* **INFORMATION PROVIDED**:
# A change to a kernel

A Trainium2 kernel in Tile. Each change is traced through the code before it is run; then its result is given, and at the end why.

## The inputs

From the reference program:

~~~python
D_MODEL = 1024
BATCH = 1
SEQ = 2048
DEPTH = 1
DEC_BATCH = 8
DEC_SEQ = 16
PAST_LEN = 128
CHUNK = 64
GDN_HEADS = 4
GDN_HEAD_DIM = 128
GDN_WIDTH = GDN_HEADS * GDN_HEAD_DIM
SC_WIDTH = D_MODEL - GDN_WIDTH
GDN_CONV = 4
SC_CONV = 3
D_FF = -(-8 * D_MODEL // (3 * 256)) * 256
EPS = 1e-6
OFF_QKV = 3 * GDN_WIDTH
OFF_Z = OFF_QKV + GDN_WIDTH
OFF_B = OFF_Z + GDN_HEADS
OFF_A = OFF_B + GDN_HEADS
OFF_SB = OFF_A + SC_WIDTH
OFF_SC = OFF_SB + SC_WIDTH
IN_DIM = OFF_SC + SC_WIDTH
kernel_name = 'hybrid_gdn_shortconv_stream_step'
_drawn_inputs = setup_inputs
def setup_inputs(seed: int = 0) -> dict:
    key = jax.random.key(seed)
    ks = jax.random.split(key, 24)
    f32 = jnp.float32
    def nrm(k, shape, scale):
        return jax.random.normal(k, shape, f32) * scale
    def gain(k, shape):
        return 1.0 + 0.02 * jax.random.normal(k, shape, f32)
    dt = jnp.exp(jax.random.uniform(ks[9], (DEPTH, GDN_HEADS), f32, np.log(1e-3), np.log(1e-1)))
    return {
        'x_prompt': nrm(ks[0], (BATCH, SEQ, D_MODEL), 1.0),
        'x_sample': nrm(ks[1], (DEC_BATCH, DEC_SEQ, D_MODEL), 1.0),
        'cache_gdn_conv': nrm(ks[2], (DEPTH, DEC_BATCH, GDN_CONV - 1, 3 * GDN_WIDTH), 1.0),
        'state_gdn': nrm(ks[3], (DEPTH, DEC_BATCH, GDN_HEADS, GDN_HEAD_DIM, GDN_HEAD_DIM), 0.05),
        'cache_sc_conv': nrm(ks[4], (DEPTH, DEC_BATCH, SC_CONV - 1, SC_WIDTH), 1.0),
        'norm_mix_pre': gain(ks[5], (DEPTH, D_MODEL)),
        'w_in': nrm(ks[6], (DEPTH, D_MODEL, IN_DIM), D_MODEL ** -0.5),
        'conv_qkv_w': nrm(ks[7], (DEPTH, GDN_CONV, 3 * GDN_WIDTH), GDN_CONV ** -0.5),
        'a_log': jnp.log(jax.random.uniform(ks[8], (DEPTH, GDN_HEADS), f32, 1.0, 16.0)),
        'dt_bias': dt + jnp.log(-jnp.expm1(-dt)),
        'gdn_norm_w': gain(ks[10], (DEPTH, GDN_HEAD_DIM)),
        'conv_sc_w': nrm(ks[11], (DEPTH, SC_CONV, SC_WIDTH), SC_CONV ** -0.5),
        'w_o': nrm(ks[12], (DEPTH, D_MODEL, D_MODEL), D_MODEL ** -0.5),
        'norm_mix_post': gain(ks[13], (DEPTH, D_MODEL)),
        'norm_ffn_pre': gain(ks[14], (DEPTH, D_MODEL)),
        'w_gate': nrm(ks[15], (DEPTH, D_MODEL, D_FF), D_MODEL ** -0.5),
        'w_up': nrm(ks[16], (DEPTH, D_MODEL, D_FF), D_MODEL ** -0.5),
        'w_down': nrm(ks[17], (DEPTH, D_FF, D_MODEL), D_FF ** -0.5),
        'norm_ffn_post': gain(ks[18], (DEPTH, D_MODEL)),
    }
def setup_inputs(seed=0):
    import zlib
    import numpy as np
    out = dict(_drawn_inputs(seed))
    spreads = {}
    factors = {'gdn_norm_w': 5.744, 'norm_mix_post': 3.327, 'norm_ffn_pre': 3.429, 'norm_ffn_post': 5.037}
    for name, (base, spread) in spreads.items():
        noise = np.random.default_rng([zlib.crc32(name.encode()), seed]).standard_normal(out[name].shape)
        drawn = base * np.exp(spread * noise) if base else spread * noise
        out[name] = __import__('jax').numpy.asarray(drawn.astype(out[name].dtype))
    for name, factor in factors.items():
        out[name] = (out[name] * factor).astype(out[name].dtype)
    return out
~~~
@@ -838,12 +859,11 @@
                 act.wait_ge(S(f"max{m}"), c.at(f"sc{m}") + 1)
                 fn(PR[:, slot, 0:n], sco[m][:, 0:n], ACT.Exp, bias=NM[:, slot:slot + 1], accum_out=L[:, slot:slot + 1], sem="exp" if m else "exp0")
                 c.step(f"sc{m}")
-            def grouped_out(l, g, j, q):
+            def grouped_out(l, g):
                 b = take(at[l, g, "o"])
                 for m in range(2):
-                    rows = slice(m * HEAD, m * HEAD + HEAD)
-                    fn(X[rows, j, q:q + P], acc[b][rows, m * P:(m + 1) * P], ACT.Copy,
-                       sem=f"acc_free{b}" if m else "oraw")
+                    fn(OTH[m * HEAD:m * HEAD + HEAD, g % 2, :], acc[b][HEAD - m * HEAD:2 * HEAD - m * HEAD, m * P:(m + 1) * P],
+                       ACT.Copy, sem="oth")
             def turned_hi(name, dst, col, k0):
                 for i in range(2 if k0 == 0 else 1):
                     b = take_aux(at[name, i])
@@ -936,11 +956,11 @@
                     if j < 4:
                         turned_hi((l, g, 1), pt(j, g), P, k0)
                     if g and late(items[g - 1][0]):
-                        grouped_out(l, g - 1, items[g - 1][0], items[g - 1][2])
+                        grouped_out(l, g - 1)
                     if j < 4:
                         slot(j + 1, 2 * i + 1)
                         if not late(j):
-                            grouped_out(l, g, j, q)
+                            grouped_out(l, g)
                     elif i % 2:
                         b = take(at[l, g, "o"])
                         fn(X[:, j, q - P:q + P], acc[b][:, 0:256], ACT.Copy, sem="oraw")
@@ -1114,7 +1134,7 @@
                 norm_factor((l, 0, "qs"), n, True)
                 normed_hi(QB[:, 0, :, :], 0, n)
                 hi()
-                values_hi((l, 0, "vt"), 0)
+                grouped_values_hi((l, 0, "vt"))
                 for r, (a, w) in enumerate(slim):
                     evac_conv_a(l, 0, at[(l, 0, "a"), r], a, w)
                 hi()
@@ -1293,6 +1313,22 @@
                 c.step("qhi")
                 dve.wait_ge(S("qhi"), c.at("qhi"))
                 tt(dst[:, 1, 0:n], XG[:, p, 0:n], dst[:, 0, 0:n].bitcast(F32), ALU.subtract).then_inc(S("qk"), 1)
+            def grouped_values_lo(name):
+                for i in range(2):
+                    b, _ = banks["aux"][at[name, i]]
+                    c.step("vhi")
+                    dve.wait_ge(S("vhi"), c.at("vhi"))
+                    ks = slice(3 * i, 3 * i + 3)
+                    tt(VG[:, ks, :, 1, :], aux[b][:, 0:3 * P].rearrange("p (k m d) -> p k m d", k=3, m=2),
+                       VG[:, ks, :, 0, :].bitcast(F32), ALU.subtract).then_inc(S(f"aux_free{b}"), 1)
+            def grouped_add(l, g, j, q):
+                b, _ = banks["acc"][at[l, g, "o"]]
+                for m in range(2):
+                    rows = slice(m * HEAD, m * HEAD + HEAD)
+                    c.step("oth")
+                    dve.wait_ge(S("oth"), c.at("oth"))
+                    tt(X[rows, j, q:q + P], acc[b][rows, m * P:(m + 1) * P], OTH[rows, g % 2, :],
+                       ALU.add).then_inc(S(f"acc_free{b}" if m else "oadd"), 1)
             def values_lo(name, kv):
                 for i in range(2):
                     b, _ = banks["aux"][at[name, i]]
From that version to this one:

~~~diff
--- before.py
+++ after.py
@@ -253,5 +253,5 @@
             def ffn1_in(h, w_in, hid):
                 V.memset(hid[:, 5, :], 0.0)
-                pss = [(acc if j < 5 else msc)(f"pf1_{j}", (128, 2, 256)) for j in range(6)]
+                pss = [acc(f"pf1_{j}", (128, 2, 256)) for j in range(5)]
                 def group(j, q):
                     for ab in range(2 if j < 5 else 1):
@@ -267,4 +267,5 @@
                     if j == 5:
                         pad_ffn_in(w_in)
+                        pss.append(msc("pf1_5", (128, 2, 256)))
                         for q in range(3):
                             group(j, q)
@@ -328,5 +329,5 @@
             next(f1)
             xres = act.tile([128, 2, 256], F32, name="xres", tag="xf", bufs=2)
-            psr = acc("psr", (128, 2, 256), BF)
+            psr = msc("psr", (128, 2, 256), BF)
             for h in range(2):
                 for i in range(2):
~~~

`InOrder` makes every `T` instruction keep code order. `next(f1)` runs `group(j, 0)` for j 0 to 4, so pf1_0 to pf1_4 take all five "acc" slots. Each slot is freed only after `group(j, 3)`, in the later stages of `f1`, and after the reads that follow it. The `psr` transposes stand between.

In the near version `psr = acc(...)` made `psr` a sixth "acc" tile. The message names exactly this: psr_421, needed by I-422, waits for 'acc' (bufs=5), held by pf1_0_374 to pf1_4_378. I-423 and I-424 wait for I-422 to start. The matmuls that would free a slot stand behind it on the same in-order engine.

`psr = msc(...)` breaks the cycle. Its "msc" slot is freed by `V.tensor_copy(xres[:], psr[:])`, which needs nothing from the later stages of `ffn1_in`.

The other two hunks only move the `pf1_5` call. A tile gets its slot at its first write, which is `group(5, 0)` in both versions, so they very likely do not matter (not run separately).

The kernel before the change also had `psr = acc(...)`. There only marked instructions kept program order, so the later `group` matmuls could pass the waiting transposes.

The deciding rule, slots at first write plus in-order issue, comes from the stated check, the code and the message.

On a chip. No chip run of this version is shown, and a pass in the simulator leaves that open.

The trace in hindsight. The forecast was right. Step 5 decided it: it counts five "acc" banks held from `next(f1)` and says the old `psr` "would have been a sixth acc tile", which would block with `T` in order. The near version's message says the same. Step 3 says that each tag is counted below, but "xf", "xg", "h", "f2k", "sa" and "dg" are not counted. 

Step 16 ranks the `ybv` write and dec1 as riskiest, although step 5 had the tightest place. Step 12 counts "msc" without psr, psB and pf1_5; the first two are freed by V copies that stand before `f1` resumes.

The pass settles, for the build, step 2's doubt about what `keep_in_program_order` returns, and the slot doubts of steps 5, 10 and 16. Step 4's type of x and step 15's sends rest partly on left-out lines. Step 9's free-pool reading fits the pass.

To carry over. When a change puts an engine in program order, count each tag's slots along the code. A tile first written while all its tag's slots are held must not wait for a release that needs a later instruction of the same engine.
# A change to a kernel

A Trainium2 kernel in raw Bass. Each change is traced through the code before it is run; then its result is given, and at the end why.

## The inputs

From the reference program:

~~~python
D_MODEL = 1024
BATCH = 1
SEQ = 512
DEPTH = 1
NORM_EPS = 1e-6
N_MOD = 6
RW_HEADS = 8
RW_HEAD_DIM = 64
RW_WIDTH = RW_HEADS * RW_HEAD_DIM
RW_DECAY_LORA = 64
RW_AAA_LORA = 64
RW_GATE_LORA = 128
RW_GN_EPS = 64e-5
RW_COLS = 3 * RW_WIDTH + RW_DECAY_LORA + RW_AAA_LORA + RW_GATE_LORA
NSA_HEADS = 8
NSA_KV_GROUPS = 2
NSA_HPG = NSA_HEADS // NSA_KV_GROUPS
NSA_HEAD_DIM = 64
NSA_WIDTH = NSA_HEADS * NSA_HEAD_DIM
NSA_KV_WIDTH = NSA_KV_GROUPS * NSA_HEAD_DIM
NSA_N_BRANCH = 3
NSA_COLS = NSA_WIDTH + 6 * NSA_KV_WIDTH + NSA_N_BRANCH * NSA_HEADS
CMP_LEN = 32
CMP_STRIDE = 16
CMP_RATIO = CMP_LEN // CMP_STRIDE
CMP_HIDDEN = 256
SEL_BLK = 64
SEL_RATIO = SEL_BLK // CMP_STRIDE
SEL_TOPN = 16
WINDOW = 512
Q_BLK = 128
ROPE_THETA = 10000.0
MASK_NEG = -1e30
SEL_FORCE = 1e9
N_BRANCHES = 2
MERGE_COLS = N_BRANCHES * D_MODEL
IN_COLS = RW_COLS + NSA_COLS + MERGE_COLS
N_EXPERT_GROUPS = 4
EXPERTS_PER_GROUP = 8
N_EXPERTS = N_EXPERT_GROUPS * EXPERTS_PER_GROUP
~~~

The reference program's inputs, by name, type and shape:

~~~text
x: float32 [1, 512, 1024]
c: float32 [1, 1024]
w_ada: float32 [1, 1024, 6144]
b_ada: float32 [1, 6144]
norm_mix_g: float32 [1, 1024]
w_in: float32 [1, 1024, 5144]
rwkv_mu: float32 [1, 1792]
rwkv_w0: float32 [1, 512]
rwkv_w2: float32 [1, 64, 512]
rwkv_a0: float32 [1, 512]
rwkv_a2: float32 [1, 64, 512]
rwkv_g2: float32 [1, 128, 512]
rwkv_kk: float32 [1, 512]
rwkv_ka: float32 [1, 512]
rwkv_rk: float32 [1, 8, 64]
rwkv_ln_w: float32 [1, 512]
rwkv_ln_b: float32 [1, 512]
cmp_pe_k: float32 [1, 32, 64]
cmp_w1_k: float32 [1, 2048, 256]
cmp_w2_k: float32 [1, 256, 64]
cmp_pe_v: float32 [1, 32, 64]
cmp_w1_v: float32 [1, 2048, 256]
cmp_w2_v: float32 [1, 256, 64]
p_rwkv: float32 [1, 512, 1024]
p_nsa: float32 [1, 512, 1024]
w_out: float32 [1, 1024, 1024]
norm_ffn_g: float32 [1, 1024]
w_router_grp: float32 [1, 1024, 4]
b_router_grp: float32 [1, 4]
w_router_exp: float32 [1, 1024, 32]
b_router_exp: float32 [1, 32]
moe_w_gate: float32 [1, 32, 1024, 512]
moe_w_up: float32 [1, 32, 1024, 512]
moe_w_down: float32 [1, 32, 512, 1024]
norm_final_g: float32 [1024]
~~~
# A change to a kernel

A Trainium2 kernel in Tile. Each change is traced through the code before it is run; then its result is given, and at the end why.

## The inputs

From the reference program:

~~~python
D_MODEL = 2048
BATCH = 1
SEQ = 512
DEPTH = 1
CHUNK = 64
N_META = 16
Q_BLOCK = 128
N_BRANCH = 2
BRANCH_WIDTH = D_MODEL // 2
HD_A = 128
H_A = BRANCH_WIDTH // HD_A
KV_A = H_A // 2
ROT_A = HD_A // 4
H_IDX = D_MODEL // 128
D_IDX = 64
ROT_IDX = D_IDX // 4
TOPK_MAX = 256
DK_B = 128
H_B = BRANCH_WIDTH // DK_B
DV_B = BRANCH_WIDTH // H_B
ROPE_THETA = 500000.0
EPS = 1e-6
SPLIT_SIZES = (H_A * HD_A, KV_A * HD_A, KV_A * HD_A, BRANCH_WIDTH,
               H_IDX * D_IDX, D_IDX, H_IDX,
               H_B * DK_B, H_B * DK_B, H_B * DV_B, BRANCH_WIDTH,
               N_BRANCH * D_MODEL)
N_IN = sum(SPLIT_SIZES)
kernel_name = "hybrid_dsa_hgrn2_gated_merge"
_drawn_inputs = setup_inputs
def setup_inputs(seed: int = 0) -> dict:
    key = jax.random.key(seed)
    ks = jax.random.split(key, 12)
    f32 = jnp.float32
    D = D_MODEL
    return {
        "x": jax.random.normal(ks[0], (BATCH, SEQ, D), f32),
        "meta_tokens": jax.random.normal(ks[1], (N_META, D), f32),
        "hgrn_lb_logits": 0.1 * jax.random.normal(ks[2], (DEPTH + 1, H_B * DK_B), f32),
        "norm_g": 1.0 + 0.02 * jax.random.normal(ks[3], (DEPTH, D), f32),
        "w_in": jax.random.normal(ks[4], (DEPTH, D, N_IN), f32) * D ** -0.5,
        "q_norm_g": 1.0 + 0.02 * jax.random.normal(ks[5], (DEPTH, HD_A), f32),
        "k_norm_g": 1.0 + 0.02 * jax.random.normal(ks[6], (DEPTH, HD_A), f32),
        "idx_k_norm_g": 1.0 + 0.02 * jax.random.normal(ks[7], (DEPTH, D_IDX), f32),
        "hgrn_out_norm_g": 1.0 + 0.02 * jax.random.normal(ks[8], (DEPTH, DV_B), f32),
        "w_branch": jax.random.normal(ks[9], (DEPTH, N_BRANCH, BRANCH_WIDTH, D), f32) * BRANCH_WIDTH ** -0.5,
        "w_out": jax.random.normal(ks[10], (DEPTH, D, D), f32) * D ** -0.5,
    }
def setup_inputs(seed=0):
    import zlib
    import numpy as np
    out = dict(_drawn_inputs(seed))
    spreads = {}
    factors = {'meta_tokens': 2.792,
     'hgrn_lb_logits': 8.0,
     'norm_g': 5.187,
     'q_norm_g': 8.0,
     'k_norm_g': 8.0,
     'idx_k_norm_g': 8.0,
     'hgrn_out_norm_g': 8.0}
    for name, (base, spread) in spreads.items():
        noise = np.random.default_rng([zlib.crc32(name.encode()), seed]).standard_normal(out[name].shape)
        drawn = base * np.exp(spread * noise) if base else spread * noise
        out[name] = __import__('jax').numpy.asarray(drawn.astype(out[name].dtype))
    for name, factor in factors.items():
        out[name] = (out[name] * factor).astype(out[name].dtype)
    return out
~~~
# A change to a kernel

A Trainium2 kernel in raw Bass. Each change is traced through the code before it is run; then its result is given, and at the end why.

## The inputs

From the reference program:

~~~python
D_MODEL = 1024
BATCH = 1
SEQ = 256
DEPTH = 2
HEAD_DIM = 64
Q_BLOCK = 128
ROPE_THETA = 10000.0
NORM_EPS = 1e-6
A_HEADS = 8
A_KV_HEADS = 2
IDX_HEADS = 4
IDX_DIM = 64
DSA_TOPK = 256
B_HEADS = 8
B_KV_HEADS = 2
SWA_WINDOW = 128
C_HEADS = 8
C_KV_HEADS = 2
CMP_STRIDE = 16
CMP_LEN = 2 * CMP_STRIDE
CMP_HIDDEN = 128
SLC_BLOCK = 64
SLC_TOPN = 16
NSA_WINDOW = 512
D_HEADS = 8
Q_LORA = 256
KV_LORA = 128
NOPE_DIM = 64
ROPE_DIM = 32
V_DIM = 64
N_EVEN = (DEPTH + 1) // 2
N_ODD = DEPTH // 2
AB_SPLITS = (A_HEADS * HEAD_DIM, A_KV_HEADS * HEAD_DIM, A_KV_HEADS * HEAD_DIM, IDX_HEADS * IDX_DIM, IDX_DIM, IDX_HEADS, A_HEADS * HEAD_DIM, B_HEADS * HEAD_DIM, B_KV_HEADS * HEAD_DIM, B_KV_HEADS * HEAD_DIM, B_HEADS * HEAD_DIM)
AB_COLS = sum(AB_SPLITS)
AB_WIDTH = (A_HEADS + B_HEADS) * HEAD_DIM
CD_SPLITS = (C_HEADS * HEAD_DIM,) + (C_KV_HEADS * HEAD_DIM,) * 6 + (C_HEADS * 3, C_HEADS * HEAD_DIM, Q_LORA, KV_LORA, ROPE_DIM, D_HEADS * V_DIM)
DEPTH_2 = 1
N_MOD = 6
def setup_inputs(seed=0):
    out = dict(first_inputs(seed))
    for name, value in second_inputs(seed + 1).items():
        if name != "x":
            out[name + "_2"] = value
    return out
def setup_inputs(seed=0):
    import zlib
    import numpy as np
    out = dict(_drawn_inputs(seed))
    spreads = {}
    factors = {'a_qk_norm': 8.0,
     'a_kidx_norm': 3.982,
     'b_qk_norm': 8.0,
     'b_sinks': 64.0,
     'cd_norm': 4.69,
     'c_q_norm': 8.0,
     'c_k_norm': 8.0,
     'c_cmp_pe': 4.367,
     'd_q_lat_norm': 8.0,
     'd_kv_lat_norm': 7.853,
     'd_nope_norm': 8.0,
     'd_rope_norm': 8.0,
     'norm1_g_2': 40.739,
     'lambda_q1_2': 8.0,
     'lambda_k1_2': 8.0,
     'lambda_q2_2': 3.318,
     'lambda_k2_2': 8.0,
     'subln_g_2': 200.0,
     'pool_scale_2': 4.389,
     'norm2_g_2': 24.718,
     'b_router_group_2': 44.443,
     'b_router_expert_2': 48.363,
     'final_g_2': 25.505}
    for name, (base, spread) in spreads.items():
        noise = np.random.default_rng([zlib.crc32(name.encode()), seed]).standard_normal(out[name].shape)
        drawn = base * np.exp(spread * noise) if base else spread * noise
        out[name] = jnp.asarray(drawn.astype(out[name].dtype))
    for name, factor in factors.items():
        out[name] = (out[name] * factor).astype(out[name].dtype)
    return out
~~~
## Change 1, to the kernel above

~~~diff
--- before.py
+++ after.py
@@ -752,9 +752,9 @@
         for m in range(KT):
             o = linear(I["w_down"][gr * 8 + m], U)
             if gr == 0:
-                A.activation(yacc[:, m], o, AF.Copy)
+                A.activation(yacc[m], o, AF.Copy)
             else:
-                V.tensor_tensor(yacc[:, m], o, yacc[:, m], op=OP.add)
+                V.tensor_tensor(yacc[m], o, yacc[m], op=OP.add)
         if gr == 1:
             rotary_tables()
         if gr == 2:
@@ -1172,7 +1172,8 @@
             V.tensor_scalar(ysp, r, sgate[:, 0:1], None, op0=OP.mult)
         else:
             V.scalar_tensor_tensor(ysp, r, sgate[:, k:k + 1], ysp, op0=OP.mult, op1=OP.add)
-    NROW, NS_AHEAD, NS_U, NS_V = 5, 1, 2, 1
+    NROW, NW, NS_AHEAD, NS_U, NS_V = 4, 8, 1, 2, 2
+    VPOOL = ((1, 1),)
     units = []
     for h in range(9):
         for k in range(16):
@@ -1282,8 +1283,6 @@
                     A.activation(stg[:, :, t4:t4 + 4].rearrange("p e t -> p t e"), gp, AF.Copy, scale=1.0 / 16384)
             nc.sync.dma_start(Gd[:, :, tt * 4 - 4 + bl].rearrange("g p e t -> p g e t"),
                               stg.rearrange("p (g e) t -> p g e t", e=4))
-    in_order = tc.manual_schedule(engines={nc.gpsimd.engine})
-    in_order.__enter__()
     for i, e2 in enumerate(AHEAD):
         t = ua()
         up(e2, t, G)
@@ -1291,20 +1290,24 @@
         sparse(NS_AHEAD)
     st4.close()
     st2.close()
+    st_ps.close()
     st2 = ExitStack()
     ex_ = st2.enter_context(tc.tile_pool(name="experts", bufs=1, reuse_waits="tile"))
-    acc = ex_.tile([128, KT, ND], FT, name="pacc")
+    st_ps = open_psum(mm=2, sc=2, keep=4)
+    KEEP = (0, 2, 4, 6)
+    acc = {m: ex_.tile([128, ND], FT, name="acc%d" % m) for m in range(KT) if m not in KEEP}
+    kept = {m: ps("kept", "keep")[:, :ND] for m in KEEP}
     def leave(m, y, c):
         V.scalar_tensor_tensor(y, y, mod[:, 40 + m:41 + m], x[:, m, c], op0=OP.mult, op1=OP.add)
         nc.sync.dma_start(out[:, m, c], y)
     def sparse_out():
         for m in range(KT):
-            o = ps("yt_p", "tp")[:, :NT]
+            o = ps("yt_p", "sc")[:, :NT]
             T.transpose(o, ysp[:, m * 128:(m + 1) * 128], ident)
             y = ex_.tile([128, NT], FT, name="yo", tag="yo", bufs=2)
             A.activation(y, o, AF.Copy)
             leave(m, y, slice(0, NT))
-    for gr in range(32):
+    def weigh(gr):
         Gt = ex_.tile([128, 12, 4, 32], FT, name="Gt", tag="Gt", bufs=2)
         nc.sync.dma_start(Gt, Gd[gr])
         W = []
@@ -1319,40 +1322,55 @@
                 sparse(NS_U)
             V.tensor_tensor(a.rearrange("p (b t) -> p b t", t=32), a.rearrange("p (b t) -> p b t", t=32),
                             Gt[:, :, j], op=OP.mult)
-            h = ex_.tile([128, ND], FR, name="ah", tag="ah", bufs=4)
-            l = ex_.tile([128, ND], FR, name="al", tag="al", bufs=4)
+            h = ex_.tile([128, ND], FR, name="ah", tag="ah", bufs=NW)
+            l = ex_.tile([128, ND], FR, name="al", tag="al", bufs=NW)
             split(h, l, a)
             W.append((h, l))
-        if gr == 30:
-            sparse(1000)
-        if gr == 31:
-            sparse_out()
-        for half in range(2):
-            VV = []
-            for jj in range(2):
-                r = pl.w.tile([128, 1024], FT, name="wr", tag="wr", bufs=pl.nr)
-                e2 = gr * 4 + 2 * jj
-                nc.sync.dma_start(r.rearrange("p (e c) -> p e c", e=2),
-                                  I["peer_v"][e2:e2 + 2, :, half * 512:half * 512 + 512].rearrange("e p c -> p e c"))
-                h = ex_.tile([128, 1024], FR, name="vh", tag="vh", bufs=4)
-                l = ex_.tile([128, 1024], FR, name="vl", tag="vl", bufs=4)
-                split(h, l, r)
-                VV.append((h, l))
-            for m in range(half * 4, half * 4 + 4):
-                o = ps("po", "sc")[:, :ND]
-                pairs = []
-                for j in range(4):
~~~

* **WHAT TO DO**: Quote exactly the first line of the data and every line after it through the one holding "(DEPTH, DEC_BATCH, SC_CONV".

* **YOUR SOLUTION**:
# A change to a kernel

A Trainium2 kernel in Tile. Each change is traced through the code before it is run; then its result is given, and at the end why.

## The inputs

From the reference program:

~~~python
D_MODEL = 1024
BATCH = 1
SEQ = 2048
DEPTH = 1
DEC_BATCH = 8
DEC_SEQ = 16
PAST_LEN = 128
CHUNK = 64
GDN_HEADS = 4
GDN_HEAD_DIM = 128
GDN_WIDTH = GDN_HEADS * GDN_HEAD_DIM
SC_WIDTH = D_MODEL - GDN_WIDTH
GDN_CONV = 4
SC_CONV = 3
D_FF = -(-8 * D_MODEL // (3 * 256)) * 256
EPS = 1e-6
OFF_QKV = 3 * GDN_WIDTH
OFF_Z = OFF_QKV + GDN_WIDTH
OFF_B = OFF_Z + GDN_HEADS
OFF_A = OFF_B + GDN_HEADS
OFF_SB = OFF_A + SC_WIDTH
OFF_SC = OFF_SB + SC_WIDTH
IN_DIM = OFF_SC + SC_WIDTH
kernel_name = 'hybrid_gdn_shortconv_stream_step'
_drawn_inputs = setup_inputs
def setup_inputs(seed: int = 0) -> dict:
    key = jax.random.key(seed)
    ks = jax.random.split(key, 24)
    f32 = jnp.float32
    def nrm(k, shape, scale):
        return jax.random.normal(k, shape, f32) * scale
    def gain(k, shape):
        return 1.0 + 0.02 * jax.random.normal(k, shape, f32)
    dt = jnp.exp(jax.random.uniform(ks[9], (DEPTH, GDN_HEADS), f32, np.log(1e-3), np.log(1e-1)))
    return {
        'x_prompt': nrm(ks[0], (BATCH, SEQ, D_MODEL), 1.0),
        'x_sample': nrm(ks[1], (DEC_BATCH, DEC_SEQ, D_MODEL), 1.0),
        'cache_gdn_conv': nrm(ks[2], (DEPTH, DEC_BATCH, GDN_CONV - 1, 3 * GDN_WIDTH), 1.0),
        'state_gdn': nrm(ks[3], (DEPTH, DEC_BATCH, GDN_HEADS, GDN_HEAD_DIM, GDN_HEAD_DIM), 0.05),
        'cache_sc_conv': nrm(ks[4], (DEPTH, DEC_BATCH, SC_CONV - 1, SC_WIDTH), 1.0),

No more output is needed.